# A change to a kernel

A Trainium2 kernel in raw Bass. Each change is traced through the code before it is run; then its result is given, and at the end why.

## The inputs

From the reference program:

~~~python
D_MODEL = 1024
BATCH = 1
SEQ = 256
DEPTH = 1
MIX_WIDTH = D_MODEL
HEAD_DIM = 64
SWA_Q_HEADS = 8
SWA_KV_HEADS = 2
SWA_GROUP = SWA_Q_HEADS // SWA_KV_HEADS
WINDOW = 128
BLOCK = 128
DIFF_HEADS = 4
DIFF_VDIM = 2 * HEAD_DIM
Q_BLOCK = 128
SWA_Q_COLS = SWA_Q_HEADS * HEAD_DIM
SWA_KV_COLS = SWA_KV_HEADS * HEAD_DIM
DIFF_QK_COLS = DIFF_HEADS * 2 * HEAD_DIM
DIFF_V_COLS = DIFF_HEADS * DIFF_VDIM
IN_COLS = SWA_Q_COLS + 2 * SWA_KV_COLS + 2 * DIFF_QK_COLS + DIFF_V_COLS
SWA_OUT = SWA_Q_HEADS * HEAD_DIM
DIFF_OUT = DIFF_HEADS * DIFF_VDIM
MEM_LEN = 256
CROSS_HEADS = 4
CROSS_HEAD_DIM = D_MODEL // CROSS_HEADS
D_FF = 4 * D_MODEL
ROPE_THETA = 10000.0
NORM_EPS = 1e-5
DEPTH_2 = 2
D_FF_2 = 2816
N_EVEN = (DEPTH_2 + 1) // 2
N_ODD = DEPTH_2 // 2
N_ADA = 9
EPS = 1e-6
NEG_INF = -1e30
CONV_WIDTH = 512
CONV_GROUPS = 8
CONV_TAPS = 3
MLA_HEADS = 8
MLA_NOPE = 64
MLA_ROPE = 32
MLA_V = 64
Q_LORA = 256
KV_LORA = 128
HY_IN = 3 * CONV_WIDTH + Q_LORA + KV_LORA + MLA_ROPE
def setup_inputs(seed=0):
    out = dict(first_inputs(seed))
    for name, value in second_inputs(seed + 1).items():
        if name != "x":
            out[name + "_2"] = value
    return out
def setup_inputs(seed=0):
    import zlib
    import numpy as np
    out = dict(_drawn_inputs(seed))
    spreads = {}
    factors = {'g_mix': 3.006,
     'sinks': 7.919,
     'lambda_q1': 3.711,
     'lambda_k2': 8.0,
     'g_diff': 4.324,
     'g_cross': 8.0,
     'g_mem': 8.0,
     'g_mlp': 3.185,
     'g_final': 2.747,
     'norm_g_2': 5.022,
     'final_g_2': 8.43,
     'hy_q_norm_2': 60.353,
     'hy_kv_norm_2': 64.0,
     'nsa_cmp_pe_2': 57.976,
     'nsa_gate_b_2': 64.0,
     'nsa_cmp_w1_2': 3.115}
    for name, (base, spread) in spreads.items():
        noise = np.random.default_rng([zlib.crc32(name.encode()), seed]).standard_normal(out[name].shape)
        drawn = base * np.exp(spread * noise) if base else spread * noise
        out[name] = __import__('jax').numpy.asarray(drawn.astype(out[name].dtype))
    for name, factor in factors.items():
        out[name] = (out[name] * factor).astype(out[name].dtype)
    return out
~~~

==

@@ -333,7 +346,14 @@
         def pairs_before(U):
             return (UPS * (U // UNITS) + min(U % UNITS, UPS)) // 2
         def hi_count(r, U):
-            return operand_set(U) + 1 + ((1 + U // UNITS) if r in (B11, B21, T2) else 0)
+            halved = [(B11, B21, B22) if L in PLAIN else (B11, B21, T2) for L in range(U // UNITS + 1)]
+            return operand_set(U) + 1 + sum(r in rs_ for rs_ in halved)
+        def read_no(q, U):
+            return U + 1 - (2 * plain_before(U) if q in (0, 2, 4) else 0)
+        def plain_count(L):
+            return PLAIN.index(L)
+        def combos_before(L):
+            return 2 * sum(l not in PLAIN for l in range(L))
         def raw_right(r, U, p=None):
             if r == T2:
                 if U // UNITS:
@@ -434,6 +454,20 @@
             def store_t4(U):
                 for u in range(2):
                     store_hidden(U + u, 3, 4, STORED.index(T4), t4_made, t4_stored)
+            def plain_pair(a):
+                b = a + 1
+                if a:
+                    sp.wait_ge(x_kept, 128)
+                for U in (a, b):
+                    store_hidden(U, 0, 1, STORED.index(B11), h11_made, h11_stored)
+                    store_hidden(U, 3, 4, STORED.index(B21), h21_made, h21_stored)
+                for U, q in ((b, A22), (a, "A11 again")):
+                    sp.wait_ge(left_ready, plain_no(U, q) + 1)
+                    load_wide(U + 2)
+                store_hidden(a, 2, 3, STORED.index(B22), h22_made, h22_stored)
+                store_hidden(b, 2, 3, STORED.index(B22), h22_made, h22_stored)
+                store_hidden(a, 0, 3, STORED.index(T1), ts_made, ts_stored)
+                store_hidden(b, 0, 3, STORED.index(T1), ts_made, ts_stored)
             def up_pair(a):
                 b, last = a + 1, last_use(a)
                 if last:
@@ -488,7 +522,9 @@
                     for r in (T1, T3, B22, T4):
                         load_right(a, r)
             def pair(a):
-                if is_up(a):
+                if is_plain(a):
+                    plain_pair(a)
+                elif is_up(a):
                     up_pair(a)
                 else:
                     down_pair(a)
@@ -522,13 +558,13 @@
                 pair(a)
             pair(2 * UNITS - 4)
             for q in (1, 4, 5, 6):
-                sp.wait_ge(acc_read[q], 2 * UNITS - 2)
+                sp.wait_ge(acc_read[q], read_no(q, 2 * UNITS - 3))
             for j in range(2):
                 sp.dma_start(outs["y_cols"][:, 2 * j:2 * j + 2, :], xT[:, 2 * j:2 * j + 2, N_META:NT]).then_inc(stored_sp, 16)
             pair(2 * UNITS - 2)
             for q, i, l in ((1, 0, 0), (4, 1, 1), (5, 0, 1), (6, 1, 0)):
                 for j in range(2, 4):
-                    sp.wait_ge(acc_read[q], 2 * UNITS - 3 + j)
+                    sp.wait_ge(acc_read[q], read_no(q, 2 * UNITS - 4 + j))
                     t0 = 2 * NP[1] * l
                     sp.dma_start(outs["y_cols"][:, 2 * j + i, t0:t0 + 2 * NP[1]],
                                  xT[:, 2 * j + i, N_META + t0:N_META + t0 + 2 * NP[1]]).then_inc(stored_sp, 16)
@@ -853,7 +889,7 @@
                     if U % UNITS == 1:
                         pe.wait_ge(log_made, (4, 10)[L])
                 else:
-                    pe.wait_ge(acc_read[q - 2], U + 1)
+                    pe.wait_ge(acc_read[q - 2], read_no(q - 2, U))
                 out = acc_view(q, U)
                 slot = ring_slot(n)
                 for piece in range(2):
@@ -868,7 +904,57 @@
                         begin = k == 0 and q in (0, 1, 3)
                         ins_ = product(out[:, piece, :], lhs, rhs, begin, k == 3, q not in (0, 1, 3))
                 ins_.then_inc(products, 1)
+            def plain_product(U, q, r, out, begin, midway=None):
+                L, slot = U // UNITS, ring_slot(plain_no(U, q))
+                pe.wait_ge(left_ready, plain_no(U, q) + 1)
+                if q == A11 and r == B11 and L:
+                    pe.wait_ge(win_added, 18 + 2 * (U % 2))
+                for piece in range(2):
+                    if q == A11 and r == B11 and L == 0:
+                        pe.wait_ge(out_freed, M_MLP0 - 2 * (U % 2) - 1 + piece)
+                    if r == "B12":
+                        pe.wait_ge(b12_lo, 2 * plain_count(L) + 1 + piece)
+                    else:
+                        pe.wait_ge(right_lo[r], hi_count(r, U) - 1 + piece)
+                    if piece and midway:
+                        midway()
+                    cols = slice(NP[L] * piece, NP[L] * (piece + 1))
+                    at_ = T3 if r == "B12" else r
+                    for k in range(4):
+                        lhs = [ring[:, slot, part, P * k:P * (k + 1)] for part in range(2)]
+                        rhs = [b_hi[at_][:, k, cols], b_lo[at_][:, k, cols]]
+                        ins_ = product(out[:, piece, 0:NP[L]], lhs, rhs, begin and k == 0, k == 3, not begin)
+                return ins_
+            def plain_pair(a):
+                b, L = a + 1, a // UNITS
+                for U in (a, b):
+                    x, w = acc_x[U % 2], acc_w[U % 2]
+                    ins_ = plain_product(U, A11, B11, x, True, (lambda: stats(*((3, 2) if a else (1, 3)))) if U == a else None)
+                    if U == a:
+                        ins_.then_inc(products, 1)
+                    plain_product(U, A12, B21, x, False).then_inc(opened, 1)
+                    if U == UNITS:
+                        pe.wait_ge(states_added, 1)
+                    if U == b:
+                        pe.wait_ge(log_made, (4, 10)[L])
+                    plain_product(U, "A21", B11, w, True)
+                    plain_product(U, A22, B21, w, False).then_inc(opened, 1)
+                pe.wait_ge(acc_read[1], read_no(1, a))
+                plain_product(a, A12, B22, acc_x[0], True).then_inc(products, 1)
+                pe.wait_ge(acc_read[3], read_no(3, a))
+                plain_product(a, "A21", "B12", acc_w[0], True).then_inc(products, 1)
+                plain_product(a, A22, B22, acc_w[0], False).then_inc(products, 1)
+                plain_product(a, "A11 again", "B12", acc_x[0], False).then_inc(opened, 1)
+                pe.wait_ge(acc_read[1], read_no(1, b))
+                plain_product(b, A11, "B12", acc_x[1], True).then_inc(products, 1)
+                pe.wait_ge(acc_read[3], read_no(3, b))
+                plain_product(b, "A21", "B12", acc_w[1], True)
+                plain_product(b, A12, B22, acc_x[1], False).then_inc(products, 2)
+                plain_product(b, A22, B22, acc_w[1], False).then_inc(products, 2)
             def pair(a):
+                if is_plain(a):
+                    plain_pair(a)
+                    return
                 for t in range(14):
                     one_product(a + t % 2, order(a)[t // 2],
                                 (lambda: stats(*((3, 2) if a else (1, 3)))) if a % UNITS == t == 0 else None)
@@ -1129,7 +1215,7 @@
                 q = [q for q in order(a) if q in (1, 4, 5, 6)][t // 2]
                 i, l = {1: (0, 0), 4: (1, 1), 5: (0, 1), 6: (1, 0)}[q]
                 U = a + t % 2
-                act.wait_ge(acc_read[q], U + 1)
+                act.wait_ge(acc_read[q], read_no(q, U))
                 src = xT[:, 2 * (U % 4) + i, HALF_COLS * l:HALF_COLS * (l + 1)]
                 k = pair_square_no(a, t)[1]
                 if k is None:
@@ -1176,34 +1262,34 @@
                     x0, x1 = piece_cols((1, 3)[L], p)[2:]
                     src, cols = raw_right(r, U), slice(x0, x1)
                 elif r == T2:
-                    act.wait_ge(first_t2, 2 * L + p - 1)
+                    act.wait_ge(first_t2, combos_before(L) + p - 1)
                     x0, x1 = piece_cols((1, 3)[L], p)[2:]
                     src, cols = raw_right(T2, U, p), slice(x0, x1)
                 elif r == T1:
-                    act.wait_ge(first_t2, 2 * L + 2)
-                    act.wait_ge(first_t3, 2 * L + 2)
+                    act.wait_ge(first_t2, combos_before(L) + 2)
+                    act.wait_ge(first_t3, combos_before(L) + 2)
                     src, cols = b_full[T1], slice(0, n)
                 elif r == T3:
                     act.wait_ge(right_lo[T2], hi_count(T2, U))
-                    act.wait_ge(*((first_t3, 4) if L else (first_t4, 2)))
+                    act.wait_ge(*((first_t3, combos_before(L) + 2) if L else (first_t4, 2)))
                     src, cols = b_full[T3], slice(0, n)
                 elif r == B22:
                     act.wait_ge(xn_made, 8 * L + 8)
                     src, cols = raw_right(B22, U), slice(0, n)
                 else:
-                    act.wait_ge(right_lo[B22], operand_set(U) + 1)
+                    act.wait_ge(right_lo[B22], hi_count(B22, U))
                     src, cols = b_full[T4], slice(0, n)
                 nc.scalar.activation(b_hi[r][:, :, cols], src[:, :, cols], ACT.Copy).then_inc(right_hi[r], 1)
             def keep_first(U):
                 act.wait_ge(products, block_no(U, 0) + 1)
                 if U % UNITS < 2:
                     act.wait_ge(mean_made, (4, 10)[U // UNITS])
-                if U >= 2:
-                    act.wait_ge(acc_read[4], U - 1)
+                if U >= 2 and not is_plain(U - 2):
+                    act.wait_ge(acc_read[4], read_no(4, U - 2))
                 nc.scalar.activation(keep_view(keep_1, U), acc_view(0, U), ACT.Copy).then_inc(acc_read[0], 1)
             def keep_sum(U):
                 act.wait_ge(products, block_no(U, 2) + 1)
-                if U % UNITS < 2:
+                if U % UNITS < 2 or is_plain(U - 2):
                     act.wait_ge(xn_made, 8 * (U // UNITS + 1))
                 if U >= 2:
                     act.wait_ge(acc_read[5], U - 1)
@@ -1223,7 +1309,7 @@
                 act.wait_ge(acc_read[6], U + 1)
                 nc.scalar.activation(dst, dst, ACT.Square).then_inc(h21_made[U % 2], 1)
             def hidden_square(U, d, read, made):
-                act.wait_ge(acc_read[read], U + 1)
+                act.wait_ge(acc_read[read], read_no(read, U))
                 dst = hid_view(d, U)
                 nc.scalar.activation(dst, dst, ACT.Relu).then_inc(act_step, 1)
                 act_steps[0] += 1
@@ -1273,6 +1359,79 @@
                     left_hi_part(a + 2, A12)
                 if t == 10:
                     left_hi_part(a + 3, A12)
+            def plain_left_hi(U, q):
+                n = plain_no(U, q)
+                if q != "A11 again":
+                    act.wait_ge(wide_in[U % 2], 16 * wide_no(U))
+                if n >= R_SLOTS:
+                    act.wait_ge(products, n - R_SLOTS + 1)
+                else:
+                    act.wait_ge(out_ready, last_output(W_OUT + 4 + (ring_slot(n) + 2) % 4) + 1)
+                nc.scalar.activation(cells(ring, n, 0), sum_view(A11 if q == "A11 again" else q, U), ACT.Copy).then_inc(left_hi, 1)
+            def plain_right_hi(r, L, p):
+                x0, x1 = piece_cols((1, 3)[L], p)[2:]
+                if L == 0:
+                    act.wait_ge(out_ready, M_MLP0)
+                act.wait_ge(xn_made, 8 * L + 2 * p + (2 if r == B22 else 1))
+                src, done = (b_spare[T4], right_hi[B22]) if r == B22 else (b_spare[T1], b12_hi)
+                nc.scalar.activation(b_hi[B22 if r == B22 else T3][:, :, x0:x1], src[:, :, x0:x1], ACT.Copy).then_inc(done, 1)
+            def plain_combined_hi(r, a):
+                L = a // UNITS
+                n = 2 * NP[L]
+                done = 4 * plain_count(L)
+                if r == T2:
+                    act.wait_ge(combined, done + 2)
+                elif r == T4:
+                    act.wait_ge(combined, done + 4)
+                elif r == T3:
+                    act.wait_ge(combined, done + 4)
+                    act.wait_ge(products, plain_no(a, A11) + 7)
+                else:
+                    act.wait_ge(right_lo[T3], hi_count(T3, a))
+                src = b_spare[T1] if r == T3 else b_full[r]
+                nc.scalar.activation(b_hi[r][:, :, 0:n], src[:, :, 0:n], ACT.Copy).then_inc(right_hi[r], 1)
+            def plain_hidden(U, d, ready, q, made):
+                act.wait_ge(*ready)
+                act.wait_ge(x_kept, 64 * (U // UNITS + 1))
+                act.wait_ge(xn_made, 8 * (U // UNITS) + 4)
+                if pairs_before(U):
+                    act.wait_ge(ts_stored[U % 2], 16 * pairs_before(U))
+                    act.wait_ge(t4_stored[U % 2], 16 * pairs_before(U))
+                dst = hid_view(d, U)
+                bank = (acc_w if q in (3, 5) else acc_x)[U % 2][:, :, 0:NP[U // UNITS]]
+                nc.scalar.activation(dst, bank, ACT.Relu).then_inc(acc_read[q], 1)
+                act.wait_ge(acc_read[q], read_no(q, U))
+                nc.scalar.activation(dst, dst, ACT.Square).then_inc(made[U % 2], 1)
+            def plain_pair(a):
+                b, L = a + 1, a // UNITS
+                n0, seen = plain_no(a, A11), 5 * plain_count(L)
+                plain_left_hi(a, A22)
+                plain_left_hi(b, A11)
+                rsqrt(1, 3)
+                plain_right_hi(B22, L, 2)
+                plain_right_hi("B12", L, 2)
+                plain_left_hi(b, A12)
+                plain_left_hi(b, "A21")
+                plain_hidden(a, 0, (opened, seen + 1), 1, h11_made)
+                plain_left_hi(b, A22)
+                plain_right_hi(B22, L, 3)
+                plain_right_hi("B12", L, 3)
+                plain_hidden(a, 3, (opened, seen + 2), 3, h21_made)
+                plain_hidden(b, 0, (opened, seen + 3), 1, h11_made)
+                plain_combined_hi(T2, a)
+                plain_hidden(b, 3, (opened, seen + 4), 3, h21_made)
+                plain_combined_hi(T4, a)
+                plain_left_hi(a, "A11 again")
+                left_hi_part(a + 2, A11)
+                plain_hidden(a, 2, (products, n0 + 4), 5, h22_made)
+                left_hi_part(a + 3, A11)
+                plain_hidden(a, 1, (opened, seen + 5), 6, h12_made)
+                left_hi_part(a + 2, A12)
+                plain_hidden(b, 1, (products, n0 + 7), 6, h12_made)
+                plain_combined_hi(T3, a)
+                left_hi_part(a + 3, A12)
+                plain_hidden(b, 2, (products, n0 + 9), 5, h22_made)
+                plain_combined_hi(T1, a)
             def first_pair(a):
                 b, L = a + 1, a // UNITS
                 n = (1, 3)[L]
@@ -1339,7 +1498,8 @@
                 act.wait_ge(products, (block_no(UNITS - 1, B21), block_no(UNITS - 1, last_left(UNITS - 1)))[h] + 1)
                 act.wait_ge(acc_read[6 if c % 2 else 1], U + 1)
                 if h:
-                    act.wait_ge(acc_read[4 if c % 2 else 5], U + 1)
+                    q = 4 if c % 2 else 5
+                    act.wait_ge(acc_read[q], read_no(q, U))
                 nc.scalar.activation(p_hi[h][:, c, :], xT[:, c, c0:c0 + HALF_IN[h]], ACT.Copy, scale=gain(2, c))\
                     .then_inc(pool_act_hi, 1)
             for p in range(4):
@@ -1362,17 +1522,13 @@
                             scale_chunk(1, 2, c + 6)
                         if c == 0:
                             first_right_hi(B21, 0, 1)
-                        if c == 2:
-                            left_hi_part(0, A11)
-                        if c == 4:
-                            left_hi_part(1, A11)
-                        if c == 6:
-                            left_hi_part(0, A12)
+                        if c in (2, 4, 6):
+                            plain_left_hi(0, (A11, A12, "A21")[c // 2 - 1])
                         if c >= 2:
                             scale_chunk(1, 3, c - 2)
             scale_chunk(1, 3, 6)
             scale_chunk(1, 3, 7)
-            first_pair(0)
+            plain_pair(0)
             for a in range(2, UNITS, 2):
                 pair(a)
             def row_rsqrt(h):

=== EXERCISE BRIEF ===
Look above for the line containing "# A change to a kernel" and the line containing "CROSS_HEAD_DIM = D_MODEL // CROSS_HEADS". Transcribe both, with the lines between them, exactly.

=== ANSWER FOR THE TASK ===
# A change to a kernel

A Trainium2 kernel in raw Bass. Each change is traced through the code before it is run; then its result is given, and at the end why.

## The inputs

From the reference program:

~~~python
D_MODEL = 1024
BATCH = 1
SEQ = 256
DEPTH = 1
MIX_WIDTH = D_MODEL
HEAD_DIM = 64
SWA_Q_HEADS = 8
SWA_KV_HEADS = 2
SWA_GROUP = SWA_Q_HEADS // SWA_KV_HEADS
WINDOW = 128
BLOCK = 128
DIFF_HEADS = 4
DIFF_VDIM = 2 * HEAD_DIM
Q_BLOCK = 128
SWA_Q_COLS = SWA_Q_HEADS * HEAD_DIM
SWA_KV_COLS = SWA_KV_HEADS * HEAD_DIM
DIFF_QK_COLS = DIFF_HEADS * 2 * HEAD_DIM
DIFF_V_COLS = DIFF_HEADS * DIFF_VDIM
IN_COLS = SWA_Q_COLS + 2 * SWA_KV_COLS + 2 * DIFF_QK_COLS + DIFF_V_COLS
SWA_OUT = SWA_Q_HEADS * HEAD_DIM
DIFF_OUT = DIFF_HEADS * DIFF_VDIM
MEM_LEN = 256
CROSS_HEADS = 4
CROSS_HEAD_DIM = D_MODEL // CROSS_HEADS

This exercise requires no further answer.